■ **Given data**:
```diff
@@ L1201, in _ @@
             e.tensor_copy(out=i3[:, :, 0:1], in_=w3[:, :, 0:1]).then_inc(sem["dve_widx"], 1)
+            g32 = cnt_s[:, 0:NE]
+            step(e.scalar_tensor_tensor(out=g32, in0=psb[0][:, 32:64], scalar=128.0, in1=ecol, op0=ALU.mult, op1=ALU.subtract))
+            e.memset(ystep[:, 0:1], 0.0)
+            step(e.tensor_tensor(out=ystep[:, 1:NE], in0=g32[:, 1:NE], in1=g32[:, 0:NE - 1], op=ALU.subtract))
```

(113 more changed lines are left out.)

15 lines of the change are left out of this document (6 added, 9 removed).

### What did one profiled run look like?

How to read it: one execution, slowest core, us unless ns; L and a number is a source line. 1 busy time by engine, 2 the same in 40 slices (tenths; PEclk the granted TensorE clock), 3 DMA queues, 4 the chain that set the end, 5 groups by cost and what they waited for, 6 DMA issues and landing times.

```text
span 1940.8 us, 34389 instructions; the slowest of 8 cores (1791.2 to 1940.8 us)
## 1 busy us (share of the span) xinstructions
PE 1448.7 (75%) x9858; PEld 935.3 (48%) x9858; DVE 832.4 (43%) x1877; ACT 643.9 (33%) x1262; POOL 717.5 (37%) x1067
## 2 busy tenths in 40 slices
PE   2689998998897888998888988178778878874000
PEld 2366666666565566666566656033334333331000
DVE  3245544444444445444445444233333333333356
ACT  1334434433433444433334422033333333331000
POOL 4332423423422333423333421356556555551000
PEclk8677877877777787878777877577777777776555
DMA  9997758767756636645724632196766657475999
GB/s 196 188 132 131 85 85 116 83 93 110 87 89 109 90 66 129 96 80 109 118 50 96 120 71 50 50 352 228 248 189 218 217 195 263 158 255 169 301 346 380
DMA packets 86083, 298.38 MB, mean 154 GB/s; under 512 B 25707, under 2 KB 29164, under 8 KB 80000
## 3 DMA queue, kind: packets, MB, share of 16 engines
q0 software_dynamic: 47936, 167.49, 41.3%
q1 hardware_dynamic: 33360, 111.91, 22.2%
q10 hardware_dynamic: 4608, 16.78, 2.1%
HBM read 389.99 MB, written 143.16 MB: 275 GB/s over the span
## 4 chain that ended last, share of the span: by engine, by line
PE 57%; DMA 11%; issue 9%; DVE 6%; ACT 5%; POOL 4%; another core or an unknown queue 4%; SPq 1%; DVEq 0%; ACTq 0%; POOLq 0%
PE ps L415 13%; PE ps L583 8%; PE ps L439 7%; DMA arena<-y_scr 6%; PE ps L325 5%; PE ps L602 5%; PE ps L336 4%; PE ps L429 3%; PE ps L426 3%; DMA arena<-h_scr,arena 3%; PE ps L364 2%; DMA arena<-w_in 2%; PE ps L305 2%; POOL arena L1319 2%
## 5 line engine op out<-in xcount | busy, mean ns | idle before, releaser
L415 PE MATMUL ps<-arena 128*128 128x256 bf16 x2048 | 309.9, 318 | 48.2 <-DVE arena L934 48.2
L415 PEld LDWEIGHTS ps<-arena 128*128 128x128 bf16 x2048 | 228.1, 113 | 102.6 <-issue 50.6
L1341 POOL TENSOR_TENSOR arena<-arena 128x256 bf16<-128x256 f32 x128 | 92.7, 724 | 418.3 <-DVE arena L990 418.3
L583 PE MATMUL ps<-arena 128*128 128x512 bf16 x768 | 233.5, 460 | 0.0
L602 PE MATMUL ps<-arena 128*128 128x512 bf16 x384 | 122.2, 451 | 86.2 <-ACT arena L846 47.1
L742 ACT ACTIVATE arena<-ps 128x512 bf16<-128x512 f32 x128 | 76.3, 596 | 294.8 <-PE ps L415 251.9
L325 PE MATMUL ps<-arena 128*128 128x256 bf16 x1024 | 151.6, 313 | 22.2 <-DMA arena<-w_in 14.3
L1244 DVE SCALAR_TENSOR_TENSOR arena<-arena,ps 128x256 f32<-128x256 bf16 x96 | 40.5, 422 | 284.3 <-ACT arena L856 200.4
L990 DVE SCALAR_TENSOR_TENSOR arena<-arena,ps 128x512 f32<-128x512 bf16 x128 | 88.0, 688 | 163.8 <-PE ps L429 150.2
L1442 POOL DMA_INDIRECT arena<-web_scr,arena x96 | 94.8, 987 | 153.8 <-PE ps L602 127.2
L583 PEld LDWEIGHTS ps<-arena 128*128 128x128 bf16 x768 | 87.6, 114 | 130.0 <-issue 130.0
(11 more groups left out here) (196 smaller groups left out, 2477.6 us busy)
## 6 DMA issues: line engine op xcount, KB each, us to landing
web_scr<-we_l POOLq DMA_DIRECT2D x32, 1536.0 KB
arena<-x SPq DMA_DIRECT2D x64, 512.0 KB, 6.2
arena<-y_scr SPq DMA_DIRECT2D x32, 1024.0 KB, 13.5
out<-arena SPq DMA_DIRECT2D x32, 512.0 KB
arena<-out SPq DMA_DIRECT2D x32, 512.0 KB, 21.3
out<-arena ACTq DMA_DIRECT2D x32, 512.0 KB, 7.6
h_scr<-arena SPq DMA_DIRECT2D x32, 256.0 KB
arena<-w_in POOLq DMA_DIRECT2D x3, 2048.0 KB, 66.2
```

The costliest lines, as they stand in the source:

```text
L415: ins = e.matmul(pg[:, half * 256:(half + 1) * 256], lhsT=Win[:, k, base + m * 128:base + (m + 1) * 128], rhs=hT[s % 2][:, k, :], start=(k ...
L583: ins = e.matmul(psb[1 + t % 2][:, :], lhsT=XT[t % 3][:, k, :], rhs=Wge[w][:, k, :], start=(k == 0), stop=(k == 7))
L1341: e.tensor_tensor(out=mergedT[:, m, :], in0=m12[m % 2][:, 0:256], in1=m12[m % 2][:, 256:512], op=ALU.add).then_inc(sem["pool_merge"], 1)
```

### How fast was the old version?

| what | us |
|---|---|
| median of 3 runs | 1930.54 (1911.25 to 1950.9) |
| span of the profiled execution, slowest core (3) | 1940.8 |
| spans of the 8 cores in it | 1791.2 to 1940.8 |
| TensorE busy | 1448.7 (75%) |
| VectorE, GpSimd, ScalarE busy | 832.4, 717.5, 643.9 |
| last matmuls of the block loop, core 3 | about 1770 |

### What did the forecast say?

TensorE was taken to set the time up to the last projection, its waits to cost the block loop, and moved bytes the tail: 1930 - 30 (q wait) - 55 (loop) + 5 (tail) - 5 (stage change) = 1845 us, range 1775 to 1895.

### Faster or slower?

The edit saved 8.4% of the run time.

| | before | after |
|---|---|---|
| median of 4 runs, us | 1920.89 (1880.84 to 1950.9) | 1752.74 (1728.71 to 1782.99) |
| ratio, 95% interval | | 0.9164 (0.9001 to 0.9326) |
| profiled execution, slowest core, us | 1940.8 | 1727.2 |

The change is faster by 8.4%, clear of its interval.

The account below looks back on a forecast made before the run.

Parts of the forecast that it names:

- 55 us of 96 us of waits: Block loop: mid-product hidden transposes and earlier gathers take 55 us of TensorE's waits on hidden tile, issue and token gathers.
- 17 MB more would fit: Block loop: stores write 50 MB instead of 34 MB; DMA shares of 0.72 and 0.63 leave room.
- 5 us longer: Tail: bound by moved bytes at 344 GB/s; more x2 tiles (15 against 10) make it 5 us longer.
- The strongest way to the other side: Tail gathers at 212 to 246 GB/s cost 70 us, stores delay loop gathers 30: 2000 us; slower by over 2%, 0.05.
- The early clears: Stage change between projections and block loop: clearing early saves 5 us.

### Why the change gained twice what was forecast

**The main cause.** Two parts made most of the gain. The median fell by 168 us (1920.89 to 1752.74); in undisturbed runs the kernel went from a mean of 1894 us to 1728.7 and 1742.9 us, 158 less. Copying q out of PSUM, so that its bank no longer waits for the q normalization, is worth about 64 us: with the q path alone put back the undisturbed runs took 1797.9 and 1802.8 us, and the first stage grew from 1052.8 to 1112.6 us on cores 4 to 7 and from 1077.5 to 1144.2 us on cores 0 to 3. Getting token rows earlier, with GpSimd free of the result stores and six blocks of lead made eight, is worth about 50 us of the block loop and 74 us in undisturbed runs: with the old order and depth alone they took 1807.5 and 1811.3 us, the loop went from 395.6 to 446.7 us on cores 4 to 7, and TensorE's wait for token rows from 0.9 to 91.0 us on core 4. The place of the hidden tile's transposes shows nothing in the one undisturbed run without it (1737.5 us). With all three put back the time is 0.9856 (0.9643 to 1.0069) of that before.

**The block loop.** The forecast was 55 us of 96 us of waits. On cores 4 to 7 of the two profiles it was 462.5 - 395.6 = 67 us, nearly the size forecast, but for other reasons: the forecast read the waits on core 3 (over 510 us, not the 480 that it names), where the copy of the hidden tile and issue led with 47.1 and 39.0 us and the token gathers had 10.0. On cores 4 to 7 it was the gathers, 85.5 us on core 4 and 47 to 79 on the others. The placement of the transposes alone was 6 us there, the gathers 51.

■ **Assignment**:
Lines holding "ystep" in the data above: copy each of them.

■ **Problem solution**:
+            e.memset(ystep[:, 0:1], 0.0)
+            step(e.tensor_tensor(out=ystep[:, 1:NE], in0=g32[:, 1:NE], in1=g32[:, 0:NE - 1], op=ALU.subtract))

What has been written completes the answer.